Task item
Once you have read the listing, print all of it word for word.

Content starts

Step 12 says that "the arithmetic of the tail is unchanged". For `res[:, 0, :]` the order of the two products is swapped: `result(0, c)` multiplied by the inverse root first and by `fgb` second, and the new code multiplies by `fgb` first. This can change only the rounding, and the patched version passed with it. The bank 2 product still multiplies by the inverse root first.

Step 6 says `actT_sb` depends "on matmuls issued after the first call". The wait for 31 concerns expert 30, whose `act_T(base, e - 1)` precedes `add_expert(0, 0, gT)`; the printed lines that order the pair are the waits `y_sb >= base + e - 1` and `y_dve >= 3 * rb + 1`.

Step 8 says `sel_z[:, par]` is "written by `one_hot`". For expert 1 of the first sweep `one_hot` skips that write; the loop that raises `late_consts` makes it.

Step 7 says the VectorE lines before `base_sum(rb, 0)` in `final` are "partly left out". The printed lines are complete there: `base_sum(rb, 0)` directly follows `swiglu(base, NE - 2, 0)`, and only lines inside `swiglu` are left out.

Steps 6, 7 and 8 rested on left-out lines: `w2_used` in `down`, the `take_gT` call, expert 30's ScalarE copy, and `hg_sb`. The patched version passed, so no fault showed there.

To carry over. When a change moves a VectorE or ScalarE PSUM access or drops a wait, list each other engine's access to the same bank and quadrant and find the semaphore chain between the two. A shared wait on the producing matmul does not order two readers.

Content ends

Solved exercise
Step 12 says that "the arithmetic of the tail is unchanged". For `res[:, 0, :]` the order of the two products is swapped: `result(0, c)` multiplied by the inverse root first and by `fgb` second, and the new code multiplies by `fgb` first. This can change only the rounding, and the patched version passed with it. The bank 2 product still multiplies by the inverse root first.

Step 6 says `actT_sb` depends "on matmuls issued after the first call". The wait for 31 concerns expert 30, whose `act_T(base, e - 1)` precedes `add_expert(0, 0, gT)`; the printed lines that order the pair are the waits `y_sb >= base + e - 1` and `y_dve >= 3 * rb + 1`.

Step 8 says `sel_z[:, par]` is "written by `one_hot`". For expert 1 of the first sweep `one_hot` skips that write; the loop that raises `late_consts` makes it.

Step 7 says the VectorE lines before `base_sum(rb, 0)` in `final` are "partly left out". The printed lines are complete there: `base_sum(rb, 0)` directly follows `swiglu(base, NE - 2, 0)`, and only lines inside `swiglu` are left out.

Steps 6, 7 and 8 rested on left-out lines: `w2_used` in `down`, the `take_gT` call, expert 30's ScalarE copy, and `hg_sb`. The patched version passed, so no fault showed there.

To carry over. When a change moves a VectorE or ScalarE PSUM access or drops a wait, list each other engine's access to the same bank and quadrant and find the semaphore chain between the two. A shared wait on the producing matmul does not order two readers.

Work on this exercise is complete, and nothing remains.